> **Supplied data**
==================================================

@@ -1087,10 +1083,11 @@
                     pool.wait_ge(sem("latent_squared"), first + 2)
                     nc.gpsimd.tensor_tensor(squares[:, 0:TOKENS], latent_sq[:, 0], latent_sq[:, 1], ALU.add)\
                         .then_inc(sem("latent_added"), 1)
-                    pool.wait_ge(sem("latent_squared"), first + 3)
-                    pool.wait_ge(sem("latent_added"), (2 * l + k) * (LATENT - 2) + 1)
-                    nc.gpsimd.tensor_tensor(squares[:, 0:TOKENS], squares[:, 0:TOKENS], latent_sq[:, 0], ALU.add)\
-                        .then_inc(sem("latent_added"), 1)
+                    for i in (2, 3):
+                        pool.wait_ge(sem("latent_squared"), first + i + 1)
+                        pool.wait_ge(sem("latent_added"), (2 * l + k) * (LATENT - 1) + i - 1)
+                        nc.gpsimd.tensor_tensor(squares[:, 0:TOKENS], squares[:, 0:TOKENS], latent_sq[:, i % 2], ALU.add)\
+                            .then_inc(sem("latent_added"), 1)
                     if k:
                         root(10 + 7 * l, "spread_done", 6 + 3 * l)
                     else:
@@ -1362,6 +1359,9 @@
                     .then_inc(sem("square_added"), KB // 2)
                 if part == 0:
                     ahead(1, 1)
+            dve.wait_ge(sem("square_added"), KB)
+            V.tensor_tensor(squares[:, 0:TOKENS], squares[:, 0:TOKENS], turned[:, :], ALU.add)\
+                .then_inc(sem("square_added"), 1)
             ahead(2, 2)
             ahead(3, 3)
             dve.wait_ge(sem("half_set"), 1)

==================================================

> **Task description**
Every line above must be repeated exactly as it appears.

> **Output for this task**
@@ -1087,10 +1083,11 @@
                     pool.wait_ge(sem("latent_squared"), first + 2)
                     nc.gpsimd.tensor_tensor(squares[:, 0:TOKENS], latent_sq[:, 0], latent_sq[:, 1], ALU.add)\
                         .then_inc(sem("latent_added"), 1)
-                    pool.wait_ge(sem("latent_squared"), first + 3)
-                    pool.wait_ge(sem("latent_added"), (2 * l + k) * (LATENT - 2) + 1)
-                    nc.gpsimd.tensor_tensor(squares[:, 0:TOKENS], squares[:, 0:TOKENS], latent_sq[:, 0], ALU.add)\
-                        .then_inc(sem("latent_added"), 1)
+                    for i in (2, 3):
+                        pool.wait_ge(sem("latent_squared"), first + i + 1)
+                        pool.wait_ge(sem("latent_added"), (2 * l + k) * (LATENT - 1) + i - 1)
+                        nc.gpsimd.tensor_tensor(squares[:, 0:TOKENS], squares[:, 0:TOKENS], latent_sq[:, i % 2], ALU.add)\
+                            .then_inc(sem("latent_added"), 1)
                     if k:
                         root(10 + 7 * l, "spread_done", 6 + 3 * l)
                     else:
@@ -1362,6 +1359,9 @@
                     .then_inc(sem("square_added"), KB // 2)
                 if part == 0:
                     ahead(1, 1)
+            dve.wait_ge(sem("square_added"), KB)
+            V.tensor_tensor(squares[:, 0:TOKENS], squares[:, 0:TOKENS], turned[:, :], ALU.add)\
+                .then_inc(sem("square_added"), 1)
             ahead(2, 2)
             ahead(3, 3)
             dve.wait_ge(sem("half_set"), 1)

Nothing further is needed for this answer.